(Stored records)
━━━━━━━━━━━━━━━━

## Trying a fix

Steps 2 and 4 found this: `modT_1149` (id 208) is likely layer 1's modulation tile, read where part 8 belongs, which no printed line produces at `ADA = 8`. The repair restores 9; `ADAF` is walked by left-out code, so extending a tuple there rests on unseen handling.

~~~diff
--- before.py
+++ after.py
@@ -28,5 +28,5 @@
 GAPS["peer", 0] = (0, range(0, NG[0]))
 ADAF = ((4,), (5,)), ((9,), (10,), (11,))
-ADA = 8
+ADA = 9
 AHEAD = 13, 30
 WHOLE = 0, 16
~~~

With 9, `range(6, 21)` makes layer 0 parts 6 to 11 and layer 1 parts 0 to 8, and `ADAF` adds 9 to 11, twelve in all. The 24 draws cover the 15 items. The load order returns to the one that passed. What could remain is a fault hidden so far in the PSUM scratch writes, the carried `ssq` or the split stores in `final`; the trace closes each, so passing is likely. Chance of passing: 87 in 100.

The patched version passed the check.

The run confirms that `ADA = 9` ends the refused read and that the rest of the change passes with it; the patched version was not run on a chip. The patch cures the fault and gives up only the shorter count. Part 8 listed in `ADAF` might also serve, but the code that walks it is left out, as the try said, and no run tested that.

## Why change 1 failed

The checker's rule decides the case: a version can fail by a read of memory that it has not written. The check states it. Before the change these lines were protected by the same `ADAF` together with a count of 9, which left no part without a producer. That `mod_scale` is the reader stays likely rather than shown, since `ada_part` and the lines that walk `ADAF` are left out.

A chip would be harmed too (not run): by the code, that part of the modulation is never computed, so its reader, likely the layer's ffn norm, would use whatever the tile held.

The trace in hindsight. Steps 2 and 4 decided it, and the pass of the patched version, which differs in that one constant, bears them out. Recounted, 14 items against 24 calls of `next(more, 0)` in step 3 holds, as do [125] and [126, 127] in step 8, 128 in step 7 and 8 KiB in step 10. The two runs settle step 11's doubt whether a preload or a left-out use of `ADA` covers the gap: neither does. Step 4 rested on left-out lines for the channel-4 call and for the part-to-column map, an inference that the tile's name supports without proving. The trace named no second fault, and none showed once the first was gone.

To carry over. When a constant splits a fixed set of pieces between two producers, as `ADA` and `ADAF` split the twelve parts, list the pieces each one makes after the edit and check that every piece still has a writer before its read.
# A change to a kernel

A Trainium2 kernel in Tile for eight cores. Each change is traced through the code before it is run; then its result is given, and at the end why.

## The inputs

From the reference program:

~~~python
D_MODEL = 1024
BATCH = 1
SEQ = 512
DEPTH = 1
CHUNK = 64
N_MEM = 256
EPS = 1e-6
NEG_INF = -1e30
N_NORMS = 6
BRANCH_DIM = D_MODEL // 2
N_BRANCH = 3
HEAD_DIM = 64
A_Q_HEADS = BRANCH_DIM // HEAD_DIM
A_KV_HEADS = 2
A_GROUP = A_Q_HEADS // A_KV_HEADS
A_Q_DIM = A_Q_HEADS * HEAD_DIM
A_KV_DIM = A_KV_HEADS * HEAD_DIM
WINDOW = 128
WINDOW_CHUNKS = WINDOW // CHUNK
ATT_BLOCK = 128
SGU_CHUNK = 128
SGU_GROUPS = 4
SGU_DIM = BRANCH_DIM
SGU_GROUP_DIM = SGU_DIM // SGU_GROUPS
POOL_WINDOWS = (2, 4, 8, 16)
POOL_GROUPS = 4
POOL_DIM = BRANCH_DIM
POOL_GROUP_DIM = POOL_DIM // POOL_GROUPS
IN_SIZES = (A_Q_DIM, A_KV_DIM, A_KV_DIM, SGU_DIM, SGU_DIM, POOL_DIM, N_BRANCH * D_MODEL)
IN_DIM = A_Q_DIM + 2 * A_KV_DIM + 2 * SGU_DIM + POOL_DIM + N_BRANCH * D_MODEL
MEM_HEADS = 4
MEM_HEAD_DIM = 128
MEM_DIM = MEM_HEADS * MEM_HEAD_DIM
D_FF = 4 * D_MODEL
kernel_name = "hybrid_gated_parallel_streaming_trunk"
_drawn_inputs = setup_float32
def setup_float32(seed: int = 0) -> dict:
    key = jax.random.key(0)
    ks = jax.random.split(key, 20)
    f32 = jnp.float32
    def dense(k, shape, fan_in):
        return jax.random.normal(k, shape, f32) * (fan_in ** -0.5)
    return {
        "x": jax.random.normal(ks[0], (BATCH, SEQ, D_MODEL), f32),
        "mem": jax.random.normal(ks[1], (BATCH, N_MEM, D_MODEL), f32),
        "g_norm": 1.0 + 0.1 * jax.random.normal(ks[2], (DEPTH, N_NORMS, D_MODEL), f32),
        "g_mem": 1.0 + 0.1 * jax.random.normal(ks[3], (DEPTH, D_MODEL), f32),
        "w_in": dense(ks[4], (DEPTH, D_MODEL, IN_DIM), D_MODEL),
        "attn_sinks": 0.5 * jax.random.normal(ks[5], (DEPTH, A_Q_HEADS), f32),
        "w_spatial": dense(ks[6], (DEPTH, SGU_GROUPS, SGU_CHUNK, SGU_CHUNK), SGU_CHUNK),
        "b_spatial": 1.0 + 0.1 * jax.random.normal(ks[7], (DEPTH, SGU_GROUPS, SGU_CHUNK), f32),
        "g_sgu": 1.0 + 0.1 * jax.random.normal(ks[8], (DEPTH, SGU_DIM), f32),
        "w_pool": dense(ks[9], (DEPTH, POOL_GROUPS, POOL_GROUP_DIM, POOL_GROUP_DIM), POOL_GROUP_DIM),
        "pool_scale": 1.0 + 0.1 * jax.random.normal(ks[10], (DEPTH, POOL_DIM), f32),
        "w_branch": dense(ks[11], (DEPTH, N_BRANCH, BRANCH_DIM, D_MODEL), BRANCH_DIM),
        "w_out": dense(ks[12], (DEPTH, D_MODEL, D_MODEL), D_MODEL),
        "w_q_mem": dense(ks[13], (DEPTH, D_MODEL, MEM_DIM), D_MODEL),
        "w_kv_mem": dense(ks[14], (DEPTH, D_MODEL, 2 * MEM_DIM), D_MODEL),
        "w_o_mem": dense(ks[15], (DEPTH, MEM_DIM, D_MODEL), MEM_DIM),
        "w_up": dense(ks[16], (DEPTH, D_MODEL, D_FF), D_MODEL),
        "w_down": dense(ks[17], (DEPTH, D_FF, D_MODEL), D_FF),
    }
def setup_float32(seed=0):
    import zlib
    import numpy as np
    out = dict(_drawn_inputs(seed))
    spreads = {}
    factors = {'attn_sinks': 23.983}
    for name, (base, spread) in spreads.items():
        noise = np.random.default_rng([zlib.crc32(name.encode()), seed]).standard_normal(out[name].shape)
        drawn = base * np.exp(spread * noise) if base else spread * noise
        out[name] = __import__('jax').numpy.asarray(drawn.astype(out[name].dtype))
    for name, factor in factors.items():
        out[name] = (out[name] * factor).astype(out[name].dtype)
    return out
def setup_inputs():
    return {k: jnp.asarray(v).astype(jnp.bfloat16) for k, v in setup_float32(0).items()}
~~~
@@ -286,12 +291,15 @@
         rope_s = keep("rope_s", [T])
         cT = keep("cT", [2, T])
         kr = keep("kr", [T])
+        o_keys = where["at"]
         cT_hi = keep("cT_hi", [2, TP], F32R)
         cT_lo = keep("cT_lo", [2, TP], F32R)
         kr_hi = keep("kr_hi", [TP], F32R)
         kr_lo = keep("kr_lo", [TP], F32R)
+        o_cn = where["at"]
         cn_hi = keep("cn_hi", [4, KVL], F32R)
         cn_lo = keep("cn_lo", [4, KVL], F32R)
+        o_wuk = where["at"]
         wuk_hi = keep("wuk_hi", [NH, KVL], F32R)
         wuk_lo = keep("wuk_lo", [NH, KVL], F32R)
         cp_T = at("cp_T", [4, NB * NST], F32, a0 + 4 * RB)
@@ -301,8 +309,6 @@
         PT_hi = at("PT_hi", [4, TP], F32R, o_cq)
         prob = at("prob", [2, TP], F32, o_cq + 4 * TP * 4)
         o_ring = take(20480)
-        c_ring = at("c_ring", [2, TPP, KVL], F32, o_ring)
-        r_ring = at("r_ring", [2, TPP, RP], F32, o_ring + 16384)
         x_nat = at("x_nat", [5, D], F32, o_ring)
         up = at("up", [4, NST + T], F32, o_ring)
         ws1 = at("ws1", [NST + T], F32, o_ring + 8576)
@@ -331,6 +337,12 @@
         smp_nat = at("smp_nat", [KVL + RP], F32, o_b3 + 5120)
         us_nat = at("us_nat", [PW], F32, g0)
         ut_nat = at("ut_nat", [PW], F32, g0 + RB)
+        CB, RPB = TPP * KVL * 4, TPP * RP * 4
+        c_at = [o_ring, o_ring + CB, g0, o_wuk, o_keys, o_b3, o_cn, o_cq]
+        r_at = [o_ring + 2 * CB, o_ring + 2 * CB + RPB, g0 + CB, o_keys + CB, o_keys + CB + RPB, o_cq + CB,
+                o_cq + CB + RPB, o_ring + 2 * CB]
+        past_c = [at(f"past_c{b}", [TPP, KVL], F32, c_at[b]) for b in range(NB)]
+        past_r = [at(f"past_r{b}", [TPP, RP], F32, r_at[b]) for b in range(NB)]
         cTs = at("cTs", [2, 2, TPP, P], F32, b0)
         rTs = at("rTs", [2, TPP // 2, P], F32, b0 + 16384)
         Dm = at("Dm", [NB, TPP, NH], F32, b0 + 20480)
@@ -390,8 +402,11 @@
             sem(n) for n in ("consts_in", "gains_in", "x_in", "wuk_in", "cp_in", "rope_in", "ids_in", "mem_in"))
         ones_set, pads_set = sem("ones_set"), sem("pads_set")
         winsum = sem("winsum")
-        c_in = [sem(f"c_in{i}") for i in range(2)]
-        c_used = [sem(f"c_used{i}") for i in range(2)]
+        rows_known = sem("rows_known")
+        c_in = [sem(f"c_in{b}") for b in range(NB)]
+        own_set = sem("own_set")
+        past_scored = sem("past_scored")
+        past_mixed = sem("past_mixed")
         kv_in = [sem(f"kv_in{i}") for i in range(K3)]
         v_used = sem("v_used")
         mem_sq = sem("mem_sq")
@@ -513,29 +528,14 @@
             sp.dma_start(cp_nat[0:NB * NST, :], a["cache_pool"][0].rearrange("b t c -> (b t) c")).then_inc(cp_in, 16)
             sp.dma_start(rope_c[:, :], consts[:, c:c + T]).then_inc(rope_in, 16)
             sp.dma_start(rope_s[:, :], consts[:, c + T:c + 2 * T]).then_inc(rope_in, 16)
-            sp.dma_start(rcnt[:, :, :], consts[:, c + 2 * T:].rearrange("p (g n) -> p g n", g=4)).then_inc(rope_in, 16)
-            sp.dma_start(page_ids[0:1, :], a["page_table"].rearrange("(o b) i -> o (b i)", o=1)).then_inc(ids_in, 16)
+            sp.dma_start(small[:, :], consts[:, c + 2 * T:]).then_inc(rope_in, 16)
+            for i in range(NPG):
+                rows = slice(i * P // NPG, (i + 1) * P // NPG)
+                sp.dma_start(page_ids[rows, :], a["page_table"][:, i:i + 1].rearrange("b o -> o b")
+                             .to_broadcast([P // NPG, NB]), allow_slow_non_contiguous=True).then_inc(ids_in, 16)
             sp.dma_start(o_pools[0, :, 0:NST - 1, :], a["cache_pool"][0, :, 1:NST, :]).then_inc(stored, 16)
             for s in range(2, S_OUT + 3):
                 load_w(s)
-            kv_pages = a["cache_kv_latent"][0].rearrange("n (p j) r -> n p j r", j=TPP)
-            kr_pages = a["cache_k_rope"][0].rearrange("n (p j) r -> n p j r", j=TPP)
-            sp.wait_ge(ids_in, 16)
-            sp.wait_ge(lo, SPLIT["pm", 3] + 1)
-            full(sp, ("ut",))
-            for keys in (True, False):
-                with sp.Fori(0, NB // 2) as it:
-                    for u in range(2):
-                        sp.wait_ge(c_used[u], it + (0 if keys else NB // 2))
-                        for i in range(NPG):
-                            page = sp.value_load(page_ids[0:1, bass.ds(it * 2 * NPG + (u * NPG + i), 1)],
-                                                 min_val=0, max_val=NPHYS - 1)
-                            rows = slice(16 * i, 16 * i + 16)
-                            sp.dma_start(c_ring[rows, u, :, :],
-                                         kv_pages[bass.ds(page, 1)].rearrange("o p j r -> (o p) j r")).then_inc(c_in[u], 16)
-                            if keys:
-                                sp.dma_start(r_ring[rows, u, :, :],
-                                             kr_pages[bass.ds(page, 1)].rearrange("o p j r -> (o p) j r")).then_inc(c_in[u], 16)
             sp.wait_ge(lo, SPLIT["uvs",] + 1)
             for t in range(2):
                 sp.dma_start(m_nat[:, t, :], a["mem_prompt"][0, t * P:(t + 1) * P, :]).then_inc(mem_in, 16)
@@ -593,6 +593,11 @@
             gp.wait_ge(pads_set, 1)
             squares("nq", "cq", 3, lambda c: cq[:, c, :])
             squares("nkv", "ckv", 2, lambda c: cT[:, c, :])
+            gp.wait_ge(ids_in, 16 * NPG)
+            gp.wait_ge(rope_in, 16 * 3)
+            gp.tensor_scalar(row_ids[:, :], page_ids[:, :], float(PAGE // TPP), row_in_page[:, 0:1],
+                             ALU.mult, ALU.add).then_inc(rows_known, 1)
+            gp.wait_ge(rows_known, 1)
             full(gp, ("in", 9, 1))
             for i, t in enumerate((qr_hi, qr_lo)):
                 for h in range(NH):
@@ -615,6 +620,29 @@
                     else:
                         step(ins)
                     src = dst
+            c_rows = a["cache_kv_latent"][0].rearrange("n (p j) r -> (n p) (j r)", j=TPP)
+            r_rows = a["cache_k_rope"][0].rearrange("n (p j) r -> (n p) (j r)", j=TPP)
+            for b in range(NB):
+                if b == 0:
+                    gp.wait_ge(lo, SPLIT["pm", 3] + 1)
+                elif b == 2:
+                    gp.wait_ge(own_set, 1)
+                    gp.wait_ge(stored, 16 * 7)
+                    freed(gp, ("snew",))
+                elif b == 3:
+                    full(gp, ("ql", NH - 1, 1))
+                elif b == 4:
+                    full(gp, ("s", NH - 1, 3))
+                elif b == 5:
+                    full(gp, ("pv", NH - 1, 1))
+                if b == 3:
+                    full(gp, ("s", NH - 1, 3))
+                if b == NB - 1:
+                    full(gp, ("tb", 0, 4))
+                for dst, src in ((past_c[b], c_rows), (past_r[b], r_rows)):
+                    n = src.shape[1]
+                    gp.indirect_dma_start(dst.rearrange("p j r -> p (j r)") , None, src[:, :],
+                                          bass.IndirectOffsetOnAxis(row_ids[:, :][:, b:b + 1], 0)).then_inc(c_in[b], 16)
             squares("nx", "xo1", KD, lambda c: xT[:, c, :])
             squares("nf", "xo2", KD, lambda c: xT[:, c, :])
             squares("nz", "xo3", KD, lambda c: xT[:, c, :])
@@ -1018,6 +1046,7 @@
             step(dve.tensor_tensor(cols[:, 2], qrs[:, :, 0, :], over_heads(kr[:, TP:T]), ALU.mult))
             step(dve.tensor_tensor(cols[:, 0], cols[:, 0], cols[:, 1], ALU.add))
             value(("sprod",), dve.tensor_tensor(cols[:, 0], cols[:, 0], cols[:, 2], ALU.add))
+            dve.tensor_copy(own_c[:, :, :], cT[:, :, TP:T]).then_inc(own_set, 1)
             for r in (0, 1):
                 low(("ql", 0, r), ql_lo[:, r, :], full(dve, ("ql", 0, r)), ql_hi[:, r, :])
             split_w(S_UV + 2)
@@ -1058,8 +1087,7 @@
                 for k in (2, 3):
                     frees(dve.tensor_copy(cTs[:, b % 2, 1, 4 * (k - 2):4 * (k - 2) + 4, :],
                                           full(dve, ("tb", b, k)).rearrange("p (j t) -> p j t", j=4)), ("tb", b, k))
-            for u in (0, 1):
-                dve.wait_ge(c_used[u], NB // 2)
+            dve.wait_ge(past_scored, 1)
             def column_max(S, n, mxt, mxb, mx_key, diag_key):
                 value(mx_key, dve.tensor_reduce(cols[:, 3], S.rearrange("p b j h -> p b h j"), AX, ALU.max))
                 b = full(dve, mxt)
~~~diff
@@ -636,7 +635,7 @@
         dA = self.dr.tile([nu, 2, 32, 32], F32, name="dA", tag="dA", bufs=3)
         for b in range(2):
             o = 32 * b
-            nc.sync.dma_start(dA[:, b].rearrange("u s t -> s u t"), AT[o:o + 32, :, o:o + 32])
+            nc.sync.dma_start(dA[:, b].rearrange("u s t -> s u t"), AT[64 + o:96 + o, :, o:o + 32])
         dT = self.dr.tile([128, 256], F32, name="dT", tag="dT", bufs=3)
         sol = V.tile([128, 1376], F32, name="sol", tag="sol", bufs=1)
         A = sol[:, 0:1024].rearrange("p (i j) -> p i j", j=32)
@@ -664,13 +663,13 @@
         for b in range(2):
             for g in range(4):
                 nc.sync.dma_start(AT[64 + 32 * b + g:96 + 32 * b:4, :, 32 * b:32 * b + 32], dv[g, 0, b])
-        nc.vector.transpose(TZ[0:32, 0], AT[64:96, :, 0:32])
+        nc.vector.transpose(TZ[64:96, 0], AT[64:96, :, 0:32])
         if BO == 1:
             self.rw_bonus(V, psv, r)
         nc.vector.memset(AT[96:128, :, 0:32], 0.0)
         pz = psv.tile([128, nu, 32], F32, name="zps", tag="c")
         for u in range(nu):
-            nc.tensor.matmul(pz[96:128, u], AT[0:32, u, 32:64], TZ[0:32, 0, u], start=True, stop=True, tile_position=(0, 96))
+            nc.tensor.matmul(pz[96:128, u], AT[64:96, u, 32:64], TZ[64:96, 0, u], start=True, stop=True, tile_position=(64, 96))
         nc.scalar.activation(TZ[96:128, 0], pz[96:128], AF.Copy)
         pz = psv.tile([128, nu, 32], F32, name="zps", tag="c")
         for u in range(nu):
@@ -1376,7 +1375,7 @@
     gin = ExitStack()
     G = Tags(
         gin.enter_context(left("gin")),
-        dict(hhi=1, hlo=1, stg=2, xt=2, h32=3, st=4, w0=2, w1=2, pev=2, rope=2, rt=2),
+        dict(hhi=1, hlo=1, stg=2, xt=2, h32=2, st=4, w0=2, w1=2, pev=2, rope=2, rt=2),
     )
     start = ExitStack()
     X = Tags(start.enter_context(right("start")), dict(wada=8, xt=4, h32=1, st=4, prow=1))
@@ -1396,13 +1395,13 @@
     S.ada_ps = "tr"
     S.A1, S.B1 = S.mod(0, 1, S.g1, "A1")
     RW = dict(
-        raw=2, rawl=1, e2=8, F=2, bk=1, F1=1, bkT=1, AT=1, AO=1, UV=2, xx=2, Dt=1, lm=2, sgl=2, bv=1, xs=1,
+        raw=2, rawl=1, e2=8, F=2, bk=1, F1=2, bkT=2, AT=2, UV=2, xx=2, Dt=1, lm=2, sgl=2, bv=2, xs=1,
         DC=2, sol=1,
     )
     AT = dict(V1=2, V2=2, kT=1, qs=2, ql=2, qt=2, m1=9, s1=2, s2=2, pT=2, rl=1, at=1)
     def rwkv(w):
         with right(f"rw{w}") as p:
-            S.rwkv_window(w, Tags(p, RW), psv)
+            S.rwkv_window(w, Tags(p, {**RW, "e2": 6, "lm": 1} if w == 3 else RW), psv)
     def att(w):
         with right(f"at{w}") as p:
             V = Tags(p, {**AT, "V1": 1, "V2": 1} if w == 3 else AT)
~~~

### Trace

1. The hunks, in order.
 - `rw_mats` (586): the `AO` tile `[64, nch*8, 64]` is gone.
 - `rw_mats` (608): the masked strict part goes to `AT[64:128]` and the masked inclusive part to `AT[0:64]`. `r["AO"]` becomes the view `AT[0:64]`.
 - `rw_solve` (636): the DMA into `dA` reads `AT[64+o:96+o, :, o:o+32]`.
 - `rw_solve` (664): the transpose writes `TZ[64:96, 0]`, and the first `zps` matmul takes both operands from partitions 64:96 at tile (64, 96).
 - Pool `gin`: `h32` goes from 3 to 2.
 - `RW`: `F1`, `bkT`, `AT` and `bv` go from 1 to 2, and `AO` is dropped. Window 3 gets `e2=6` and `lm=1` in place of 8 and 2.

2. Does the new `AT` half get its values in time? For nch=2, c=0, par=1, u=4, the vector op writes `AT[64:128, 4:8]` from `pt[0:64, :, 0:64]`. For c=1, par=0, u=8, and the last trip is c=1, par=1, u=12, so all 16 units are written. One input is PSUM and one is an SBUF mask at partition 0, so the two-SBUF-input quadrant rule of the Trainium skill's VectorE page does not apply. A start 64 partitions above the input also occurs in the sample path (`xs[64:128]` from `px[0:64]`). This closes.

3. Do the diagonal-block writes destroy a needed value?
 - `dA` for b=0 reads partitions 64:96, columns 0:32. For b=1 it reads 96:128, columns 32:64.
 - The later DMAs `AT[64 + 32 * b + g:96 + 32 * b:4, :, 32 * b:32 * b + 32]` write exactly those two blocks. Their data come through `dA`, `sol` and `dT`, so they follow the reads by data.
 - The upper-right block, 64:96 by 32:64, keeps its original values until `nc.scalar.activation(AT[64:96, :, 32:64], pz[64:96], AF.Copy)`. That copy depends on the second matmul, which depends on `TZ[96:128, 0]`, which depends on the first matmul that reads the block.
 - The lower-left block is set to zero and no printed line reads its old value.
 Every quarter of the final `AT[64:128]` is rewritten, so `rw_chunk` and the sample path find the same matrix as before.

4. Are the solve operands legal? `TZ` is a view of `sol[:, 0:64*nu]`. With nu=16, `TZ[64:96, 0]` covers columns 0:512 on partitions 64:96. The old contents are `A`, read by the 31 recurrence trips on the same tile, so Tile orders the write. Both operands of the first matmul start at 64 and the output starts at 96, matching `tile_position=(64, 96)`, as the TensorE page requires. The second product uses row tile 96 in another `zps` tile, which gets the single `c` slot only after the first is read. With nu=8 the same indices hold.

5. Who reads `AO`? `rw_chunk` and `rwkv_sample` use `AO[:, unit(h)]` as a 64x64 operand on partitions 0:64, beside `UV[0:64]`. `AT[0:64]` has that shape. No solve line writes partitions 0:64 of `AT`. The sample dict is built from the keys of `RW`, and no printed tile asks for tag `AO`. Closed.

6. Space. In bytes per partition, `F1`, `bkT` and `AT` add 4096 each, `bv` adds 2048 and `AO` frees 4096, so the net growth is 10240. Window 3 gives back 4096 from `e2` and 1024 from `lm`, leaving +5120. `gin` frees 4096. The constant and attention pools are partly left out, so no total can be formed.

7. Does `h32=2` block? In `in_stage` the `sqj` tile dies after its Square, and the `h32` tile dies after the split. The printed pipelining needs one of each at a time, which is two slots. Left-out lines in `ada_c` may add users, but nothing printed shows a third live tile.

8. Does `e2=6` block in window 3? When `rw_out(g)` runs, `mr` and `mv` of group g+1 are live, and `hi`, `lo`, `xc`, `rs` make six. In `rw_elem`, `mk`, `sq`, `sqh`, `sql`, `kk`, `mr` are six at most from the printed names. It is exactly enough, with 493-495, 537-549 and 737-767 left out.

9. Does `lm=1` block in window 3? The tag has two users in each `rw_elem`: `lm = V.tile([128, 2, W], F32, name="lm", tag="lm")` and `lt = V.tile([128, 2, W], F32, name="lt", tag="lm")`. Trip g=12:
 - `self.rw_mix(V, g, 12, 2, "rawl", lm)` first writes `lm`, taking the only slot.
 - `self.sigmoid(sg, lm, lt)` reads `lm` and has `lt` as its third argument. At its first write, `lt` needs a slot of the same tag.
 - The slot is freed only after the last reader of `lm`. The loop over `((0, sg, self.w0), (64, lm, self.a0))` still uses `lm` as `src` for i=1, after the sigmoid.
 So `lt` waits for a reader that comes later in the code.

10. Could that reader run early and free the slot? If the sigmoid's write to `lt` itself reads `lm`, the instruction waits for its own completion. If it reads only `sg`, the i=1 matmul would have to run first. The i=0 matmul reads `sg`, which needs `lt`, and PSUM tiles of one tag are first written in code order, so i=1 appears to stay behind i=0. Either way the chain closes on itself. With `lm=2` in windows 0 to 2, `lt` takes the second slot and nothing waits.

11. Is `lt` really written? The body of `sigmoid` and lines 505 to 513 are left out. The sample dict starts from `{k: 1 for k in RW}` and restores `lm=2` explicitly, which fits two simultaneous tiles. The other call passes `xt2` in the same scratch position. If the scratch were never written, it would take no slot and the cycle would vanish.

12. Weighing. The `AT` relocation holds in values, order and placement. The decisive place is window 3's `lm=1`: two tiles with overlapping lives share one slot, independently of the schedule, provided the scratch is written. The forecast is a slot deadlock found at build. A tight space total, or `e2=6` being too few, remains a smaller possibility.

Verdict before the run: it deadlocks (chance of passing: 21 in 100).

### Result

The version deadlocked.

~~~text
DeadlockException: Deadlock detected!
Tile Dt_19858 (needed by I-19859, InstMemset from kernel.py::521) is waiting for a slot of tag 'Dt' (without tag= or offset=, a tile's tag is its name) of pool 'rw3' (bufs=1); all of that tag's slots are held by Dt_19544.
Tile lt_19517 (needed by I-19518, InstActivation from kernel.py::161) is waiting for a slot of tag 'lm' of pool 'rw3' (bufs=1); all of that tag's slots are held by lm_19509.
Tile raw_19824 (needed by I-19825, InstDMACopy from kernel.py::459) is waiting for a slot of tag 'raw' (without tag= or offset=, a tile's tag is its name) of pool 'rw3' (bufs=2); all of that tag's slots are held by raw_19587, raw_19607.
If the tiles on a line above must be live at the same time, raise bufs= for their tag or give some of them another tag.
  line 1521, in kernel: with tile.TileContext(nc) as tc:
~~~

━━━━━━━━━━━━━━━━

**What you will do:** Using the data above, print exactly the lines from the line that contains "4. Are the solve" through the line that contains "- The slot is", with both included.

**Output of the task:**
4. Are the solve operands legal? `TZ` is a view of `sol[:, 0:64*nu]`. With nu=16, `TZ[64:96, 0]` covers columns 0:512 on partitions 64:96. The old contents are `A`, read by the 31 recurrence trips on the same tile, so Tile orders the write. Both operands of the first matmul start at 64 and the output starts at 96, matching `tile_position=(64, 96)`, as the TensorE page requires. The second product uses row tile 96 in another `zps` tile, which gets the single `c` slot only after the first is read. With nu=8 the same indices hold.

5. Who reads `AO`? `rw_chunk` and `rwkv_sample` use `AO[:, unit(h)]` as a 64x64 operand on partitions 0:64, beside `UV[0:64]`. `AT[0:64]` has that shape. No solve line writes partitions 0:64 of `AT`. The sample dict is built from the keys of `RW`, and no printed tile asks for tag `AO`. Closed.

6. Space. In bytes per partition, `F1`, `bkT` and `AT` add 4096 each, `bv` adds 2048 and `AO` frees 4096, so the net growth is 10240. Window 3 gives back 4096 from `e2` and 1024 from `lm`, leaving +5120. `gin` frees 4096. The constant and attention pools are partly left out, so no total can be formed.

7. Does `h32=2` block? In `in_stage` the `sqj` tile dies after its Square, and the `h32` tile dies after the split. The printed pipelining needs one of each at a time, which is two slots. Left-out lines in `ada_c` may add users, but nothing printed shows a third live tile.

8. Does `e2=6` block in window 3? When `rw_out(g)` runs, `mr` and `mv` of group g+1 are live, and `hi`, `lo`, `xc`, `rs` make six. In `rw_elem`, `mk`, `sq`, `sqh`, `sql`, `kk`, `mr` are six at most from the printed names. It is exactly enough, with 493-495, 537-549 and 737-767 left out.

9. Does `lm=1` block in window 3? The tag has two users in each `rw_elem`: `lm = V.tile([128, 2, W], F32, name="lm", tag="lm")` and `lt = V.tile([128, 2, W], F32, name="lt", tag="lm")`. Trip g=12:
 - `self.rw_mix(V, g, 12, 2, "rawl", lm)` first writes `lm`, taking the only slot.
 - `self.sigmoid(sg, lm, lt)` reads `lm` and has `lt` as its third argument. At its first write, `lt` needs a slot of the same tag.
 - The slot is freed only after the last reader of `lm`. The loop over `((0, sg, self.w0), (64, lm, self.a0))` still uses `lm` as `src` for i=1, after the sigmoid.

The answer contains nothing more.